Problem description =>
Among these entries, how many lines have the string "check" in them? Only the number is needed.

Items listed in a dataset

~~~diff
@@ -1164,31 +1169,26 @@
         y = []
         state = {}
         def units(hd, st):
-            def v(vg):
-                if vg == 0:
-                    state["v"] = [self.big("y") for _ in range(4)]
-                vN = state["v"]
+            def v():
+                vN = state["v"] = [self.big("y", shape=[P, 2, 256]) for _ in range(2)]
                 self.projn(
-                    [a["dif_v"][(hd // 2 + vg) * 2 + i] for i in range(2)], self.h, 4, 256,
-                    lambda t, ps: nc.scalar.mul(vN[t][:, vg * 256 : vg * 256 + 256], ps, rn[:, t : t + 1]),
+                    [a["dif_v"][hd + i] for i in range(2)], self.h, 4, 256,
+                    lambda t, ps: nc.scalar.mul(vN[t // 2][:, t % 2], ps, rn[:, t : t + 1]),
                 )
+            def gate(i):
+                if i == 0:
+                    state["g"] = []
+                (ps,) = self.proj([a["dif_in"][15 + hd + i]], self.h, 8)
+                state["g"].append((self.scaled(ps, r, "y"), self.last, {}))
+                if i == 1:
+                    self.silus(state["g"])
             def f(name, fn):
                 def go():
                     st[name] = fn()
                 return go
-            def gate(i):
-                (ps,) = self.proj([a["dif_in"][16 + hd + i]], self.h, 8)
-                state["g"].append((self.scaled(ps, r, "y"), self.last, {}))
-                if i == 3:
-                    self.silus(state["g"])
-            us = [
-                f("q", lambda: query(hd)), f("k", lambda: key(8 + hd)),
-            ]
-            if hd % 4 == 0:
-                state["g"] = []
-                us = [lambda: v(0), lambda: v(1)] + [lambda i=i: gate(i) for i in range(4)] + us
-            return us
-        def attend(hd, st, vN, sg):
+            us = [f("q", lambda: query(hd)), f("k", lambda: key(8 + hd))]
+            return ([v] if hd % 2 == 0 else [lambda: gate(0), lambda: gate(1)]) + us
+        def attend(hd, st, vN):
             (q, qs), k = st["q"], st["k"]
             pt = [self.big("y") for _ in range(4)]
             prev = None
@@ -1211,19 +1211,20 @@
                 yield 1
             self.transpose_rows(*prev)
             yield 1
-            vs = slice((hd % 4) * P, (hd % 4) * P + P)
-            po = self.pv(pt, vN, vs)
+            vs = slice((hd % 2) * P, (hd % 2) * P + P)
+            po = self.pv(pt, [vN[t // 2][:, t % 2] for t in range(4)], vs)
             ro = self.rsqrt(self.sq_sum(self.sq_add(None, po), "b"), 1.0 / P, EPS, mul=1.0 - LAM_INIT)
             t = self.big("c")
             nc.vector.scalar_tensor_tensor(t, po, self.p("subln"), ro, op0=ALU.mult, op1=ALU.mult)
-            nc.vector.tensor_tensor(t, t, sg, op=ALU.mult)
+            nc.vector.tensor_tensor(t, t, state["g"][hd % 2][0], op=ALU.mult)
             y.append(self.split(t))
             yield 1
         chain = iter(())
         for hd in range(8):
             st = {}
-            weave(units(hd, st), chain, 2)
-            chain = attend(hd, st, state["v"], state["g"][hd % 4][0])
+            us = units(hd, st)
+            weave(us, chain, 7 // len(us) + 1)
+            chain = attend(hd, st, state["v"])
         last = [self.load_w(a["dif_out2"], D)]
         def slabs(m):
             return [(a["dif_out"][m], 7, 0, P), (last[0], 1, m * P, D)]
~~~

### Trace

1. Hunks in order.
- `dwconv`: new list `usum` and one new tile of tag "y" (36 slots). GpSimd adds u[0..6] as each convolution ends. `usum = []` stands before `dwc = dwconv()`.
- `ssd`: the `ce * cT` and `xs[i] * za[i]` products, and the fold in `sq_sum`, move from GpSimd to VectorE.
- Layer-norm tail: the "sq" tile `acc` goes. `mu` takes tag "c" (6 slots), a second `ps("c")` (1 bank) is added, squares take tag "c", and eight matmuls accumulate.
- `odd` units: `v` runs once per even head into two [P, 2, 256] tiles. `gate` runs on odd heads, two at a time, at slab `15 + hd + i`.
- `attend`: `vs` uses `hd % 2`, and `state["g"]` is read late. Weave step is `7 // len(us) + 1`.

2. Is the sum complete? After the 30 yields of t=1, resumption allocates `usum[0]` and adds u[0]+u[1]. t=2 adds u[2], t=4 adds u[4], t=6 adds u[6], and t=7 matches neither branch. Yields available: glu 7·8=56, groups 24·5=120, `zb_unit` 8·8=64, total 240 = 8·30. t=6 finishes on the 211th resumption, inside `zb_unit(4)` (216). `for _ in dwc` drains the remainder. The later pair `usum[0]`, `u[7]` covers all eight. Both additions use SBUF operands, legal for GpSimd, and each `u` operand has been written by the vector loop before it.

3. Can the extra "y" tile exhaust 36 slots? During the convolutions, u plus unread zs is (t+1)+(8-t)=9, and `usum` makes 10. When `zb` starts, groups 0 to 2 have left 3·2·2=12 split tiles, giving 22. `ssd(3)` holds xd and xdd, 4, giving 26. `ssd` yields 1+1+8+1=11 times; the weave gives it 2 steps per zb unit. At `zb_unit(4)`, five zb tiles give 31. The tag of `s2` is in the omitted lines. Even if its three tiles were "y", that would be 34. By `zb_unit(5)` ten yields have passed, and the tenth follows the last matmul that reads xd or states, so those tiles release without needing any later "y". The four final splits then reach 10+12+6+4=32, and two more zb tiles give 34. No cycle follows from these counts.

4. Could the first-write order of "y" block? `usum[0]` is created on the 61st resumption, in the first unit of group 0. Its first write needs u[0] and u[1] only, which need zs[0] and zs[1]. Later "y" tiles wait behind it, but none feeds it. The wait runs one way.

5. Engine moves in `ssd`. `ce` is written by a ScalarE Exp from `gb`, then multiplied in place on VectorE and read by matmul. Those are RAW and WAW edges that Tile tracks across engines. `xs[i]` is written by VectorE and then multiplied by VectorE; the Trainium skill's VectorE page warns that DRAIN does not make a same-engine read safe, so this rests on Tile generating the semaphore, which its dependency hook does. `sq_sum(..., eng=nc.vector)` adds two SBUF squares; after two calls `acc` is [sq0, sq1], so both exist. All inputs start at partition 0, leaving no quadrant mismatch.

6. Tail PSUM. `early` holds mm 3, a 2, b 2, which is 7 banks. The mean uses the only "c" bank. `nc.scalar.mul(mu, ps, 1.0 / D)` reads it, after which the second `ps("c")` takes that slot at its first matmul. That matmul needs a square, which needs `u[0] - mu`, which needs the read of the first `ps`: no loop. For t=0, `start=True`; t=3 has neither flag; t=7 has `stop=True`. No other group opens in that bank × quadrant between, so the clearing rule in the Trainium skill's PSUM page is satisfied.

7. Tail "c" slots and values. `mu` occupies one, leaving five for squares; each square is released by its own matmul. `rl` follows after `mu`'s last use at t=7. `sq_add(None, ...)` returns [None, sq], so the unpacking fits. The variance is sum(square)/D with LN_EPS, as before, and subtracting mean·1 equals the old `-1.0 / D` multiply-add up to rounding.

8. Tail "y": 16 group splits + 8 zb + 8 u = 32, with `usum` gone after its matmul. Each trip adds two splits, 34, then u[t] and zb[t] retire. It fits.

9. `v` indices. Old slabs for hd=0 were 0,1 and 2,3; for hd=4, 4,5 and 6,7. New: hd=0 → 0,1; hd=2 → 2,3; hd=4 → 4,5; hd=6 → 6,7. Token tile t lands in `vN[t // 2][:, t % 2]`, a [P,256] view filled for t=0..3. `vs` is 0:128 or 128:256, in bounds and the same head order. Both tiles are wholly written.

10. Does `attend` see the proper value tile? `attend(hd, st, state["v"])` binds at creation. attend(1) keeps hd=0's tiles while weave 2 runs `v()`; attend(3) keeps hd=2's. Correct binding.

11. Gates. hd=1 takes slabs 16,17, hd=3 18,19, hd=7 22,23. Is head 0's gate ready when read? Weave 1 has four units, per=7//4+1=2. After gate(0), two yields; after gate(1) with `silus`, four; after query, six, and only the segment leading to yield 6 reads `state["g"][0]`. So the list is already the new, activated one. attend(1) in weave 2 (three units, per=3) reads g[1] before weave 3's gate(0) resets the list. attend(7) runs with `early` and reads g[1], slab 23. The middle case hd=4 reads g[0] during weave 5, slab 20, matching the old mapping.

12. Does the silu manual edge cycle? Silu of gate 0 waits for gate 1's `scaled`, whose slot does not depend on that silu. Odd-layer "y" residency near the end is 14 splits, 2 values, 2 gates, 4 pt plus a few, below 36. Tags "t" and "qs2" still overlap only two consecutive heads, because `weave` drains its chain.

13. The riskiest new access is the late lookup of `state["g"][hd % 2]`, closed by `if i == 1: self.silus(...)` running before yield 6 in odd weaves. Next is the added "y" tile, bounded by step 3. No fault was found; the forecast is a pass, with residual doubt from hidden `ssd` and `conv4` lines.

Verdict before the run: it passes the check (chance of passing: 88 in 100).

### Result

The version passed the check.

Written answer =>
2